> TASK DIRECTIONS
For each line below that contains the word "stuck", return that line.

> EXTRACTED RECORDS
------------
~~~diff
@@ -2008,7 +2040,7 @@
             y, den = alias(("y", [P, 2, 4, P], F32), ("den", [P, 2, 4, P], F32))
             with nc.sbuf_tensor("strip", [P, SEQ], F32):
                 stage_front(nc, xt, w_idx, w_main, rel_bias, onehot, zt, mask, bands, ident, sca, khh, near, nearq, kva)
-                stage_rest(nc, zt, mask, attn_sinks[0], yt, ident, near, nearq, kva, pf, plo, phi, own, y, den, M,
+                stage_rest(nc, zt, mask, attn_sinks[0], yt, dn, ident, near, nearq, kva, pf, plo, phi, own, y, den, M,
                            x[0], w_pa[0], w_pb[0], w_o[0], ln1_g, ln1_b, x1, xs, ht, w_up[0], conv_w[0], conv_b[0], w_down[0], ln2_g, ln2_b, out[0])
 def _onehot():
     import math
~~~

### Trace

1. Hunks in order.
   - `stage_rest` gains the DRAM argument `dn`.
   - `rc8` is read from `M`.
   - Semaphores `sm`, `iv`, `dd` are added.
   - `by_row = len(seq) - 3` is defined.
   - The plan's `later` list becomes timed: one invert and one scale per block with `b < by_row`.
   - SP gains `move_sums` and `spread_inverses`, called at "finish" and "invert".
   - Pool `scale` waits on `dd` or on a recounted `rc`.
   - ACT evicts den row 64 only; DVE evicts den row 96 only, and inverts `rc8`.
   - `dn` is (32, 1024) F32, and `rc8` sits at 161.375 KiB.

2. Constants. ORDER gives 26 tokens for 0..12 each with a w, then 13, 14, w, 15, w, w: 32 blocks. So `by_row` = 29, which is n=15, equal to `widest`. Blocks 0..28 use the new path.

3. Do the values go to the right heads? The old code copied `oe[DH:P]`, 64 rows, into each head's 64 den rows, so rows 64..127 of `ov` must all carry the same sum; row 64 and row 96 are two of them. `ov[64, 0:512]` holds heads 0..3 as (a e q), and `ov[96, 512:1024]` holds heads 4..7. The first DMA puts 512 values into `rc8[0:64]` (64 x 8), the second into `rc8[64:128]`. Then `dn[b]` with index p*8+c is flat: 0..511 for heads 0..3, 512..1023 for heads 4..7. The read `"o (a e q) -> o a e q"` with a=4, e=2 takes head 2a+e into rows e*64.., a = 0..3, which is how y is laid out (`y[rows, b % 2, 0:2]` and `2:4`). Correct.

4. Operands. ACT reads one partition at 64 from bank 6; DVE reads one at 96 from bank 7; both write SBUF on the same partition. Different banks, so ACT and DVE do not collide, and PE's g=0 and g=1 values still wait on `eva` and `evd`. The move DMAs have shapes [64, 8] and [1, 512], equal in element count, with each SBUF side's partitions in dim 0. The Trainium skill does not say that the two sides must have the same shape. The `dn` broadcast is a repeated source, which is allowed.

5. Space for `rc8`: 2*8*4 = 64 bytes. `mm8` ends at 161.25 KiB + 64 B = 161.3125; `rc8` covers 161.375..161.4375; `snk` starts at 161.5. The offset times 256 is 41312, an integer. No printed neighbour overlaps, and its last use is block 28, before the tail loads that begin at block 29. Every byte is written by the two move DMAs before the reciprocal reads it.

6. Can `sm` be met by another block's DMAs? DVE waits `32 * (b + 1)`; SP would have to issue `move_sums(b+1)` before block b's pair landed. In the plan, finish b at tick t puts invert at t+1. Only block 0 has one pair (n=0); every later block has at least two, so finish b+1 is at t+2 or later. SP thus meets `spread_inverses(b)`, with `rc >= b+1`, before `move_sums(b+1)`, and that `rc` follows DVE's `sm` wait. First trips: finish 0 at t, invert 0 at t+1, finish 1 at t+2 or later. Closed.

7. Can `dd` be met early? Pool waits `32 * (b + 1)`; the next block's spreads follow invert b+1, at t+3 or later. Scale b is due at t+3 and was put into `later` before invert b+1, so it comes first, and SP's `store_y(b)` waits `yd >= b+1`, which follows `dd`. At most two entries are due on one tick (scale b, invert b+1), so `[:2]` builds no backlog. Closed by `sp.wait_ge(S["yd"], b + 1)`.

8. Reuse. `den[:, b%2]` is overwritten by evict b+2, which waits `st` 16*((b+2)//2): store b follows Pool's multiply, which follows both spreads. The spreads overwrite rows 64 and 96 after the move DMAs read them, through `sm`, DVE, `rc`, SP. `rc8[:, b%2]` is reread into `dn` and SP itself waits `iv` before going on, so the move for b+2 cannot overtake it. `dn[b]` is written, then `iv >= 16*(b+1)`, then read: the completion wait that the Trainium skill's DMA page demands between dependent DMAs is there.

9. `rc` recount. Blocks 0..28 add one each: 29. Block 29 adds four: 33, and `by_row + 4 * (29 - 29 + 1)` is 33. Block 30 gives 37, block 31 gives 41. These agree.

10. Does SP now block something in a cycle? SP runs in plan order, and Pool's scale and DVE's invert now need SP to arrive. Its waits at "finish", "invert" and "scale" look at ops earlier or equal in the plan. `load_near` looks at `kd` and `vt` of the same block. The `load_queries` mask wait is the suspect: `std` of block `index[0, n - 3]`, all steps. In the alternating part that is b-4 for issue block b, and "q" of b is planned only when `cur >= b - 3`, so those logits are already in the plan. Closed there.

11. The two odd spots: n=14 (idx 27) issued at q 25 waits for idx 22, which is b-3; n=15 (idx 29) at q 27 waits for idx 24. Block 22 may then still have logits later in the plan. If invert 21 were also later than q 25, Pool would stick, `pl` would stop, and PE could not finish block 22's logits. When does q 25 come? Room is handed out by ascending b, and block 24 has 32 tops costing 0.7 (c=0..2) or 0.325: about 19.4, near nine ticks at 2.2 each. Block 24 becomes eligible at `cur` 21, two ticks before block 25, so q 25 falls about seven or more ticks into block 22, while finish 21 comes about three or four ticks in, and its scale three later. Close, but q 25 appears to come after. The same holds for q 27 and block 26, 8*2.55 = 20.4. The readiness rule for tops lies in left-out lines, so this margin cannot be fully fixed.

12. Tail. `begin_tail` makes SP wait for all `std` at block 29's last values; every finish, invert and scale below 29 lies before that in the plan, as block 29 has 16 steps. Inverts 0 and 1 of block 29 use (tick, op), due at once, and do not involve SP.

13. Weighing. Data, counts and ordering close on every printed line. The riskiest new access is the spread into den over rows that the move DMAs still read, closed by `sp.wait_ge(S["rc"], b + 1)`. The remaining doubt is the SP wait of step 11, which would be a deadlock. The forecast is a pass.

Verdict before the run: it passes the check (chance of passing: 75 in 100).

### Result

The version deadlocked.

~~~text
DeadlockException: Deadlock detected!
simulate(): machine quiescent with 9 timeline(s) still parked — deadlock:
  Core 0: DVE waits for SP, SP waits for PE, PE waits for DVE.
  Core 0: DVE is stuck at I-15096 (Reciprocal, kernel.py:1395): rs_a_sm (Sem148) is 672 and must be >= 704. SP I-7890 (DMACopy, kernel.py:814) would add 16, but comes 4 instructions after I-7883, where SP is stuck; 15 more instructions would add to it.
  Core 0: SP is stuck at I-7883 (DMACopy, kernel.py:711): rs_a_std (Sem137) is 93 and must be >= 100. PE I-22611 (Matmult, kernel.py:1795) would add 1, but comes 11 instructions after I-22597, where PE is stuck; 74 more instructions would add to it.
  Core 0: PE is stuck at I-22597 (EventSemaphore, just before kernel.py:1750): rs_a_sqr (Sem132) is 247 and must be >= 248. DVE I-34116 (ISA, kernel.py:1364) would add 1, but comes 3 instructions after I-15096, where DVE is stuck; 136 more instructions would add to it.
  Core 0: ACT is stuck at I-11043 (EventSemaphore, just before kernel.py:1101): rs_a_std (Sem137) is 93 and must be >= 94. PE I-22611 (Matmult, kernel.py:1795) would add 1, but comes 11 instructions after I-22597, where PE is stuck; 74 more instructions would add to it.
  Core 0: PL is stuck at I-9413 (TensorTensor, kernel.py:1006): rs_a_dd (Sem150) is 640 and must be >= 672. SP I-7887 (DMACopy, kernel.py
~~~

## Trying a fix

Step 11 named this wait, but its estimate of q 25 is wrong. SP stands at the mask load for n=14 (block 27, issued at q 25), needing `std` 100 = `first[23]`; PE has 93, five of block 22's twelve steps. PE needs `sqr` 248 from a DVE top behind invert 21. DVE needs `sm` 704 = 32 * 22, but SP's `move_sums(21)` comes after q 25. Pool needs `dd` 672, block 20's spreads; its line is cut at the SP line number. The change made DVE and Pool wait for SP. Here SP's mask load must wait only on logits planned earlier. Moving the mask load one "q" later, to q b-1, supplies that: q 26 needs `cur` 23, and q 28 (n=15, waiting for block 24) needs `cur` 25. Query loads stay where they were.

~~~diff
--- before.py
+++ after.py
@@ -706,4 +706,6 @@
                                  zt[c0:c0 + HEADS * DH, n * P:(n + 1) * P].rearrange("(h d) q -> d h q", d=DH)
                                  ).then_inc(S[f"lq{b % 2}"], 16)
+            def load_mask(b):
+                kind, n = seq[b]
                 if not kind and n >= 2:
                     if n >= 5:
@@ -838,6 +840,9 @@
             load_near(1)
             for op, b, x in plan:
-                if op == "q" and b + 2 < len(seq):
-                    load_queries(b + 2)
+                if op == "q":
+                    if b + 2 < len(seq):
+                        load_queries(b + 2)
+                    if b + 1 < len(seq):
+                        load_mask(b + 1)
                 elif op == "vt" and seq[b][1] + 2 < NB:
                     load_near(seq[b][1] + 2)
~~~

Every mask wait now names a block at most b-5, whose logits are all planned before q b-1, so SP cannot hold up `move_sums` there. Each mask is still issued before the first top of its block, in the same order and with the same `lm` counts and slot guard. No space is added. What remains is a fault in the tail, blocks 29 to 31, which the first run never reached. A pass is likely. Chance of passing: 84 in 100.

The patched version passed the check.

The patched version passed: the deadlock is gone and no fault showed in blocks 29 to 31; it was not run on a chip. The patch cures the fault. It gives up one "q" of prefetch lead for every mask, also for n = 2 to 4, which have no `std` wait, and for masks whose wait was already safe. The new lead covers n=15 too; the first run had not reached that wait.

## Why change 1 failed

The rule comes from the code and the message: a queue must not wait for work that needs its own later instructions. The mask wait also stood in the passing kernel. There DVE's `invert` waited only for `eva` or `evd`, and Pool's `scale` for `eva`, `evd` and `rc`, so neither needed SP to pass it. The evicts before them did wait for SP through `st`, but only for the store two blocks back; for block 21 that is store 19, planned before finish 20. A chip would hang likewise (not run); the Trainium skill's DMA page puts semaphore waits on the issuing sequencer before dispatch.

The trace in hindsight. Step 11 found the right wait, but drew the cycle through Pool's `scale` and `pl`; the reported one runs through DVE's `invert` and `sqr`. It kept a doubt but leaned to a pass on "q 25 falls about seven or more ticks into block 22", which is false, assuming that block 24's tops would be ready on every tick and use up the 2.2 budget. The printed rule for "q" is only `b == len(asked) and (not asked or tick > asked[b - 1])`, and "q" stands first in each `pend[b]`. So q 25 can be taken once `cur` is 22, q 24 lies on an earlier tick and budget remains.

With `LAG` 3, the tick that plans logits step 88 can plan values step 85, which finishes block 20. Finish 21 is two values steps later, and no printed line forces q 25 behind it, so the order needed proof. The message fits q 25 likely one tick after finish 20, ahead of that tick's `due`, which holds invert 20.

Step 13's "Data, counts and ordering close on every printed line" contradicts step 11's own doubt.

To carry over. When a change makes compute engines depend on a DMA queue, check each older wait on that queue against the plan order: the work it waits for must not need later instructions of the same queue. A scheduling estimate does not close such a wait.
------------
> REPLY TO THE EXERCISE
  Core 0: DVE is stuck at I-15096 (Reciprocal, kernel.py:1395): rs_a_sm (Sem148) is 672 and must be >= 704. SP I-7890 (DMACopy, kernel.py:814) would add 16, but comes 4 instructions after I-7883, where SP is stuck; 15 more instructions would add to it.
  Core 0: SP is stuck at I-7883 (DMACopy, kernel.py:711): rs_a_std (Sem137) is 93 and must be >= 100. PE I-22611 (Matmult, kernel.py:1795) would add 1, but comes 11 instructions after I-22597, where PE is stuck; 74 more instructions would add to it.
  Core 0: PE is stuck at I-22597 (EventSemaphore, just before kernel.py:1750): rs_a_sqr (Sem132) is 247 and must be >= 248. DVE I-34116 (ISA, kernel.py:1364) would add 1, but comes 3 instructions after I-15096, where DVE is stuck; 136 more instructions would add to it.
  Core 0: ACT is stuck at I-11043 (EventSemaphore, just before kernel.py:1101): rs_a_std (Sem137) is 93 and must be >= 94. PE I-22611 (Matmult, kernel.py:1795) would add 1, but comes 11 instructions after I-22597, where PE is stuck; 74 more instructions would add to it.
  Core 0: PL is stuck at I-9413 (TensorTensor, kernel.py:1006): rs_a_dd (Sem150) is 640 and must be >= 672. SP I-7887 (DMACopy, kernel.py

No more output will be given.